··· DATA TO EXAMINE ···

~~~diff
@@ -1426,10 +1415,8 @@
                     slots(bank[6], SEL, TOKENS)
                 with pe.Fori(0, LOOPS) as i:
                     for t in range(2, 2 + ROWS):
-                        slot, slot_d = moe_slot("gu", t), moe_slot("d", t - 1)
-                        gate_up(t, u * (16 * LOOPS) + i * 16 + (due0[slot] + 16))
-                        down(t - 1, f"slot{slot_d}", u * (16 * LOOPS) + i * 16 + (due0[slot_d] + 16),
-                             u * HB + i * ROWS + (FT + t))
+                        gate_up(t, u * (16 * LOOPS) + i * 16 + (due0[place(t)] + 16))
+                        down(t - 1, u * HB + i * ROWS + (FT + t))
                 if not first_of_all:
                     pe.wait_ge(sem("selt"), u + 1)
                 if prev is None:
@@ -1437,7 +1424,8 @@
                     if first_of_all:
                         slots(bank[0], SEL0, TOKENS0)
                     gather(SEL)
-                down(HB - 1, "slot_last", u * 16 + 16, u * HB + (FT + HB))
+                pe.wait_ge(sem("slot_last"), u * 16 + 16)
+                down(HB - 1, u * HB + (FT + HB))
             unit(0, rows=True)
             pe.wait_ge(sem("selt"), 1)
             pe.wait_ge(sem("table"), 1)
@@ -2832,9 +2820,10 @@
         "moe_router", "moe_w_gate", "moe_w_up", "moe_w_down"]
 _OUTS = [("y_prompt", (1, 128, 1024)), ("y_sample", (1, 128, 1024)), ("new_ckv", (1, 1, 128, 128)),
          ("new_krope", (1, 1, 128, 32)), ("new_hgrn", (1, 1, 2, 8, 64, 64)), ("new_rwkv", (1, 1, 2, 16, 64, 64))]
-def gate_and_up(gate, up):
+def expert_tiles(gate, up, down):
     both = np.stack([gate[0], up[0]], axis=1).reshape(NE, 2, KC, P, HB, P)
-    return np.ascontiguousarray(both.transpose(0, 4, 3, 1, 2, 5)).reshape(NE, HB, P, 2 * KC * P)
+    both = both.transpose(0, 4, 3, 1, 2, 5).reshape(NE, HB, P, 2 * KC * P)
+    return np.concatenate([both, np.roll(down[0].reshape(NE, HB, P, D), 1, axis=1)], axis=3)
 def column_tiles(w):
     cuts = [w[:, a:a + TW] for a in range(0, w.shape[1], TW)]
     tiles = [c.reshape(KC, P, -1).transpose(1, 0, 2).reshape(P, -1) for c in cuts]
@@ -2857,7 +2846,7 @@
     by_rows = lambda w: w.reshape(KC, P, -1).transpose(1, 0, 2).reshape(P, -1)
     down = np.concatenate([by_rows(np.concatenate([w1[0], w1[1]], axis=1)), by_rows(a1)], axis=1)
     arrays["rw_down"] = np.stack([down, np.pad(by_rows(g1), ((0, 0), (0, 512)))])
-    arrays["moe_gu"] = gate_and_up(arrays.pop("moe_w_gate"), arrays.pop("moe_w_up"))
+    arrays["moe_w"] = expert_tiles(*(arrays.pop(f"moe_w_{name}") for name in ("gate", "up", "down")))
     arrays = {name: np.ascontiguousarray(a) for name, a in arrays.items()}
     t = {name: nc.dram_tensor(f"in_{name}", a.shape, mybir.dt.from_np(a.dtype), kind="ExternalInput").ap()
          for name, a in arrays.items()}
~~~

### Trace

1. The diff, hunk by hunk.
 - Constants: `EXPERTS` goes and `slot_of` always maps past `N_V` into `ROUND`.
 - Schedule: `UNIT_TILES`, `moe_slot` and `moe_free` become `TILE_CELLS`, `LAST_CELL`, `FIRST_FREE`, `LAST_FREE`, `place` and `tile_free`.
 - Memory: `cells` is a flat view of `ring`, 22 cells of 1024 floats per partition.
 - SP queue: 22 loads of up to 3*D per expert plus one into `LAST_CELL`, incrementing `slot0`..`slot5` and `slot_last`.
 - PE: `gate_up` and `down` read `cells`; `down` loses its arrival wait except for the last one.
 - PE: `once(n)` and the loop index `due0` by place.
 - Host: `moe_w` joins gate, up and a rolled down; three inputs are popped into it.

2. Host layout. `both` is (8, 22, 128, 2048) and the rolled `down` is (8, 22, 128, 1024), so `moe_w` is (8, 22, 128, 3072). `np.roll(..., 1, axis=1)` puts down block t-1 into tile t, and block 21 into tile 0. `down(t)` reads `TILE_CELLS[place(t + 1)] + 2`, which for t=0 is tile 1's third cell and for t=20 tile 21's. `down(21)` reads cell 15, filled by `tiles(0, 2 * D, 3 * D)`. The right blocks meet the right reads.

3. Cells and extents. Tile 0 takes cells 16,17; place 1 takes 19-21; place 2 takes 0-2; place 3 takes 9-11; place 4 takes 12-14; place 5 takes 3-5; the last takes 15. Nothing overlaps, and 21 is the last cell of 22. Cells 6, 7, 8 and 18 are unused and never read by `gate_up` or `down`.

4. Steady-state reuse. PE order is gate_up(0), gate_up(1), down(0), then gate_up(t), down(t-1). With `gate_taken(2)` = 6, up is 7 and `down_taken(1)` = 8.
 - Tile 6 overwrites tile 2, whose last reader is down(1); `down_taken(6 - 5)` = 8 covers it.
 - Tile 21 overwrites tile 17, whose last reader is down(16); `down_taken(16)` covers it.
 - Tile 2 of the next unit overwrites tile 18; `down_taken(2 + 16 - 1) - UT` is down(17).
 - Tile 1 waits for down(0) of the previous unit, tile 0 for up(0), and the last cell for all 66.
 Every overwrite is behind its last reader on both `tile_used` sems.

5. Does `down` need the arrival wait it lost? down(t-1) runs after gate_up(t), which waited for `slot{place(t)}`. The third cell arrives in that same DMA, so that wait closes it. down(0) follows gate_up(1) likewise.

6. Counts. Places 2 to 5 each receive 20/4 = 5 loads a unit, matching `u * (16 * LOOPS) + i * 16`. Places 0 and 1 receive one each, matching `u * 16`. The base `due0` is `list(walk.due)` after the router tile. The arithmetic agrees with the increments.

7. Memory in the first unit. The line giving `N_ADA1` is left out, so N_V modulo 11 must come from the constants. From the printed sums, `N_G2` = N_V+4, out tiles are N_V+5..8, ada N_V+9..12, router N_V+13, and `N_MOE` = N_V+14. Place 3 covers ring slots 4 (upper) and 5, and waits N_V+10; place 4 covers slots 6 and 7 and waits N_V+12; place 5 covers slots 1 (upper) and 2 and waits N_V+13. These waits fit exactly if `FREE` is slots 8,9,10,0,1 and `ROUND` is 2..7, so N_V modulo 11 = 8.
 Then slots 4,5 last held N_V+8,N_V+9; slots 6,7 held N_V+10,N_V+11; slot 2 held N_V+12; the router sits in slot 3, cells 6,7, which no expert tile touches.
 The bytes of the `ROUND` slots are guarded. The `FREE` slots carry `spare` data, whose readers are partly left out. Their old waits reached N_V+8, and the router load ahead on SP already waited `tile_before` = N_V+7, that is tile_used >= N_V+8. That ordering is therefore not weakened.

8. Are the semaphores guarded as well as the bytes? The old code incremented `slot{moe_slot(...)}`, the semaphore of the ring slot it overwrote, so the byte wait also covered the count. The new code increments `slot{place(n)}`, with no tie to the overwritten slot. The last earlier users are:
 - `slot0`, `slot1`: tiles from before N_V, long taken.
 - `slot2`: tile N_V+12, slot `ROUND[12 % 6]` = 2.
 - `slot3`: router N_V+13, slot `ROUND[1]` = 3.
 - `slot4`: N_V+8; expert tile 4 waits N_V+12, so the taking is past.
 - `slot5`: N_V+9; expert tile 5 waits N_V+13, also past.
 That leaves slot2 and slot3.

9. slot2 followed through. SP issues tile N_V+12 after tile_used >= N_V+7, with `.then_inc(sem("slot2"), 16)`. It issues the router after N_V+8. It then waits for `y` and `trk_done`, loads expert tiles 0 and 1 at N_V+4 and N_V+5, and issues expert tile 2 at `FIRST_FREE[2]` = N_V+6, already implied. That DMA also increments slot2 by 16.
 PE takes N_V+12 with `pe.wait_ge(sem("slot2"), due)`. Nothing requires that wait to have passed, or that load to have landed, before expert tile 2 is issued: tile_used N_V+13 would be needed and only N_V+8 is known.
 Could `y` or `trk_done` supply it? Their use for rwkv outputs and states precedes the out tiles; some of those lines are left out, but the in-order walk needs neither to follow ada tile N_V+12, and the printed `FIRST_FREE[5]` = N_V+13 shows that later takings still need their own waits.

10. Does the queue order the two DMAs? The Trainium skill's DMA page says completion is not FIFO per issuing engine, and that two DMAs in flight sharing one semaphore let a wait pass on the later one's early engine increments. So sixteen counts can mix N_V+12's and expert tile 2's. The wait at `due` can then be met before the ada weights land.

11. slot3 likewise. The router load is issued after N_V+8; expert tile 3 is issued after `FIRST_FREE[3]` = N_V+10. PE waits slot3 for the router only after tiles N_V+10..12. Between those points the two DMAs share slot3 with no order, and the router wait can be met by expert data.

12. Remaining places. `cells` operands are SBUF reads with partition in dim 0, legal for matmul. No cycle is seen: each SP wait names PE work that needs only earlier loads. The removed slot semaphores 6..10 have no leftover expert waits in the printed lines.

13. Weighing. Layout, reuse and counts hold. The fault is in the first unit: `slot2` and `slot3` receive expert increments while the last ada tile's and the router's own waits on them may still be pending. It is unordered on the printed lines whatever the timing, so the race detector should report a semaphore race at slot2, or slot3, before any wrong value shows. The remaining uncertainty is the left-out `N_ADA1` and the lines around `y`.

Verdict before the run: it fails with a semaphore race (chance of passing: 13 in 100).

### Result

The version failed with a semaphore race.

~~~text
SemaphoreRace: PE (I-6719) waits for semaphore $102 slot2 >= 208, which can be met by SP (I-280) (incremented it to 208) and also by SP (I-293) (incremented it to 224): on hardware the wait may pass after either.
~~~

···
··· DATA TO EXAMINE ···

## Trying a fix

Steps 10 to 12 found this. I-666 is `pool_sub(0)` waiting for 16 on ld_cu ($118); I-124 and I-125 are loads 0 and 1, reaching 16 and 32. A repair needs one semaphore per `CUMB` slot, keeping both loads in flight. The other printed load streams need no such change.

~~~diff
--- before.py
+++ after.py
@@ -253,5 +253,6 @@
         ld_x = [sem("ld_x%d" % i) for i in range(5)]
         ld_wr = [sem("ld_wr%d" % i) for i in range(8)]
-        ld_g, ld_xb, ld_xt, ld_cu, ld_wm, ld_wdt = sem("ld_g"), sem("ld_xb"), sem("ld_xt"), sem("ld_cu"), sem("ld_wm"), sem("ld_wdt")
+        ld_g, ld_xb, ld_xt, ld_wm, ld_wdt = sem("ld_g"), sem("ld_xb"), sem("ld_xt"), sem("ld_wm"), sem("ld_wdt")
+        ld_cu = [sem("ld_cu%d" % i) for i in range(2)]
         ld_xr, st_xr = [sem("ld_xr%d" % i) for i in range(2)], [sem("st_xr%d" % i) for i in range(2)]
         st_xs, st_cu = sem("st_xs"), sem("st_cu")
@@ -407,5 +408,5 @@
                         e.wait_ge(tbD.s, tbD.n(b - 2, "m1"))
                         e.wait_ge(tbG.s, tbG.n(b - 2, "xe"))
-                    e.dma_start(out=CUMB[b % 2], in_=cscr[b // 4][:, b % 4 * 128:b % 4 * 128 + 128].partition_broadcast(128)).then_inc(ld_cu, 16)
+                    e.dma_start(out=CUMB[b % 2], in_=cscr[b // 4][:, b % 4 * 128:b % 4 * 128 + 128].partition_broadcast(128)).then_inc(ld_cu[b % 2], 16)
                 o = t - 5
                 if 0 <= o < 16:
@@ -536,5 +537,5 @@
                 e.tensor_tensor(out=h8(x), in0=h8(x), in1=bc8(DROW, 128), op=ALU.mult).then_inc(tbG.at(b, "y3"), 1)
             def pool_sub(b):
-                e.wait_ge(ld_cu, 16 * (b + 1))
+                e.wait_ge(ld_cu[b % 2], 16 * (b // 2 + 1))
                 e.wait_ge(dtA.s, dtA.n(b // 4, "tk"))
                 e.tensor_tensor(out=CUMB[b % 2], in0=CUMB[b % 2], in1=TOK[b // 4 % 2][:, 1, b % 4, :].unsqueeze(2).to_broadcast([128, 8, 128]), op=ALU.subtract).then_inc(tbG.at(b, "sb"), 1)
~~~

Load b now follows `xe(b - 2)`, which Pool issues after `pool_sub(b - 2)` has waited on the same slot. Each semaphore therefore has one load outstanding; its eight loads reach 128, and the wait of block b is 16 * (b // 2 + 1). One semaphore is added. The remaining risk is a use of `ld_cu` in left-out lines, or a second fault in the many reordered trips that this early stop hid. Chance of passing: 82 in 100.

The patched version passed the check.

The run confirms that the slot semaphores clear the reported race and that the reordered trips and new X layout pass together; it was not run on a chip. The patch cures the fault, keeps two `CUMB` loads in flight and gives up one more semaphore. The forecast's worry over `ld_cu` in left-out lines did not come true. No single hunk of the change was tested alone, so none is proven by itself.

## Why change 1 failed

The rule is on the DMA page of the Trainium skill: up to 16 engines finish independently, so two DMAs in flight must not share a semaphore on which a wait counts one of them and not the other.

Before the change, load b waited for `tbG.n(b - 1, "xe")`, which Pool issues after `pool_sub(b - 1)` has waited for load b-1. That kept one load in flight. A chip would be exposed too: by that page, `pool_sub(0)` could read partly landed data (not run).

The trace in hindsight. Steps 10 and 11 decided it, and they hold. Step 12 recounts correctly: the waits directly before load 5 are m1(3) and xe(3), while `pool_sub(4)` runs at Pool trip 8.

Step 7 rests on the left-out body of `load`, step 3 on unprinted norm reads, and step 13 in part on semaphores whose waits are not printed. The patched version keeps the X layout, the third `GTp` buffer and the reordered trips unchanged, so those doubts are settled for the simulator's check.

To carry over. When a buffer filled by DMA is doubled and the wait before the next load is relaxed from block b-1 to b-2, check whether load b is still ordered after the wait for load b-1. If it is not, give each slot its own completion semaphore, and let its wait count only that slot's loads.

···
··· DATA TO EXAMINE ···

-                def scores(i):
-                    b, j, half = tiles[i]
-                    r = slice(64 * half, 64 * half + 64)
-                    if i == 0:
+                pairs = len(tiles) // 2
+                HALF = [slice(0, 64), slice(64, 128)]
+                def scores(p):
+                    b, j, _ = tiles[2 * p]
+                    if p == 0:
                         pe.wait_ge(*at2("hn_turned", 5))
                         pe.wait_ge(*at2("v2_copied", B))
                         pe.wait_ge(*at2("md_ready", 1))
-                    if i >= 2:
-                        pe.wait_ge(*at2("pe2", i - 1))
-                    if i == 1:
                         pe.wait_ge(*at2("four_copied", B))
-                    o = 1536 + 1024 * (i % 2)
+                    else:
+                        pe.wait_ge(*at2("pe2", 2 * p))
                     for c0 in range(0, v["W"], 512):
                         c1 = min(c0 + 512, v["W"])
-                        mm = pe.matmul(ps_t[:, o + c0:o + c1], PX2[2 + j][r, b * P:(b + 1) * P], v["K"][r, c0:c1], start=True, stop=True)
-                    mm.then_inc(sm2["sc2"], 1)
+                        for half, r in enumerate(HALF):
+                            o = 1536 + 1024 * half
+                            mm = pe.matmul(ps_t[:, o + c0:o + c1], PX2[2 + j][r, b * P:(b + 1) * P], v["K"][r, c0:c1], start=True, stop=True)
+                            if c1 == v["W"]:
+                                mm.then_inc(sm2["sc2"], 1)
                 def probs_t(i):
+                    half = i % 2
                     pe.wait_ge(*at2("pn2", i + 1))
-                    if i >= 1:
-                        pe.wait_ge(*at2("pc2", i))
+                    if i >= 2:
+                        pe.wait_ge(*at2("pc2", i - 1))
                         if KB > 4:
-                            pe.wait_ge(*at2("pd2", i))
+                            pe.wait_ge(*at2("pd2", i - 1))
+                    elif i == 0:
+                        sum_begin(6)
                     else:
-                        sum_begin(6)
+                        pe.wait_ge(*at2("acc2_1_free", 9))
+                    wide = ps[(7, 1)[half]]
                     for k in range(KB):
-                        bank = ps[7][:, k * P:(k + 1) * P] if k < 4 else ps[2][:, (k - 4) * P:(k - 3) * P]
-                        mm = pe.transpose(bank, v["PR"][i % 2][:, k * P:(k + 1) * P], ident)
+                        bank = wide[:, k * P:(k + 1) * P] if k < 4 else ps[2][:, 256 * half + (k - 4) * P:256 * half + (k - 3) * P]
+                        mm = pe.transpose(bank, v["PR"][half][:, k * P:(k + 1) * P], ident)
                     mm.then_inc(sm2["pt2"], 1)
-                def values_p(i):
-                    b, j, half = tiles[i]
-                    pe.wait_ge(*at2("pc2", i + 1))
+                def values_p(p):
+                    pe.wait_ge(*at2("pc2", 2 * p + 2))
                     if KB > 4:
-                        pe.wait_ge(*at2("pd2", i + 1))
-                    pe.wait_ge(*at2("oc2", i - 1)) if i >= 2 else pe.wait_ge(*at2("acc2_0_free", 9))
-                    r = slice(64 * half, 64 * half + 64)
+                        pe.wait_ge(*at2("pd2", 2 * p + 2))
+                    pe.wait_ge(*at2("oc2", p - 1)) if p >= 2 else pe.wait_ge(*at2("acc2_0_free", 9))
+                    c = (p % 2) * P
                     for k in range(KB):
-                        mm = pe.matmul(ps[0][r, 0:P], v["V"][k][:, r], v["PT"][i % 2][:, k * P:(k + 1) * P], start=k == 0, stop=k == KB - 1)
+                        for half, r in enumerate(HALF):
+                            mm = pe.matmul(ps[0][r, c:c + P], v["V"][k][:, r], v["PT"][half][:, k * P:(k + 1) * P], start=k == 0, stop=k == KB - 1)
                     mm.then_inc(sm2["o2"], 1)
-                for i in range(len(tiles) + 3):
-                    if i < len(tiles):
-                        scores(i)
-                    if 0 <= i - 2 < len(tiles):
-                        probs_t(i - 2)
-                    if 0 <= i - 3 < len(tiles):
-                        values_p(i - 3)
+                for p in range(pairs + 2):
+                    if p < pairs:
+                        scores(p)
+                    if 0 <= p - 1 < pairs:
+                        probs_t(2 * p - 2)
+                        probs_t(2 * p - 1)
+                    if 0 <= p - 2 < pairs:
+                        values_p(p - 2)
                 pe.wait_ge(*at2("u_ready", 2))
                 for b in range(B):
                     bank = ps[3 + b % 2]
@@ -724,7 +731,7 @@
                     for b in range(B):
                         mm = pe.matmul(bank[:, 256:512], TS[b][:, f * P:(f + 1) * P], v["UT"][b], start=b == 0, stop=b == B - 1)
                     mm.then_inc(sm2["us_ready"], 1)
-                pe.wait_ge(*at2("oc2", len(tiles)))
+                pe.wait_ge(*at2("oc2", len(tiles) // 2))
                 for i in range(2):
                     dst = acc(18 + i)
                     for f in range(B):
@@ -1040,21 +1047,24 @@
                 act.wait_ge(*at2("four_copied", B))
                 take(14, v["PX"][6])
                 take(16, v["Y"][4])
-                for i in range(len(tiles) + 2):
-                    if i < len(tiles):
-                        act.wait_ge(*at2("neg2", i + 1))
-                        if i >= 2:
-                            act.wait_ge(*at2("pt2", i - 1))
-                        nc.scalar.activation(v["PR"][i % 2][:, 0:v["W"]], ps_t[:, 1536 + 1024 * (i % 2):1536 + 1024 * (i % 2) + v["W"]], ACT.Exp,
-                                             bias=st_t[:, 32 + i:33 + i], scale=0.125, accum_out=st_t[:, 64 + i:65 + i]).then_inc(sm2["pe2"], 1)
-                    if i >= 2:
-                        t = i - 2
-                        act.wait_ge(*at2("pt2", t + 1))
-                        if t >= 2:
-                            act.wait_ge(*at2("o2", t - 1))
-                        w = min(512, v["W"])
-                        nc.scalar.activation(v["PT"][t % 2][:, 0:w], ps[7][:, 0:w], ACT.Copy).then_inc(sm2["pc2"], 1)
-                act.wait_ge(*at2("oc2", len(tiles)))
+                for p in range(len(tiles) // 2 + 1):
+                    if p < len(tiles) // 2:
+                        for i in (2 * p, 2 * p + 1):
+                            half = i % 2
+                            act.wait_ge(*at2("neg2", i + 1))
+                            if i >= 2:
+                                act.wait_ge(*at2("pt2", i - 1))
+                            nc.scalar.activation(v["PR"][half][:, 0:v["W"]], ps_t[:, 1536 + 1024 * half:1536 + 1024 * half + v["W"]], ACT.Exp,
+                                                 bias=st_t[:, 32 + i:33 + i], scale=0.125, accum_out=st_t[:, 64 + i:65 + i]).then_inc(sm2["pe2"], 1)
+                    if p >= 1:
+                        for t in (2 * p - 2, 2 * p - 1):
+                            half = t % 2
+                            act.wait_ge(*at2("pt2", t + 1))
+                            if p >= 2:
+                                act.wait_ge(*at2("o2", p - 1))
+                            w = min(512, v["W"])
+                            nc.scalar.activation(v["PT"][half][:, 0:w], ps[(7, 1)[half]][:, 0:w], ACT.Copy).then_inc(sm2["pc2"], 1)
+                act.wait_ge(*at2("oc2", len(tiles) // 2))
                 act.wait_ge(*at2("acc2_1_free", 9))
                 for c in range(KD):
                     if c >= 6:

···

* [TASK REQUIREMENTS]:
The exact lines of the material above starting at the one that contains "- SP queue: 22" and ending at the one that contains "and the loop" are what to retype; leave out everything else.

* [REPLY TO THE EXERCISE]:
 - SP queue: 22 loads of up to 3*D per expert plus one into `LAST_CELL`, incrementing `slot0`..`slot5` and `slot_last`.
 - PE: `gate_up` and `down` read `cells`; `down` loses its arrival wait except for the last one.
 - PE: `once(n)` and the loop index `due0` by place.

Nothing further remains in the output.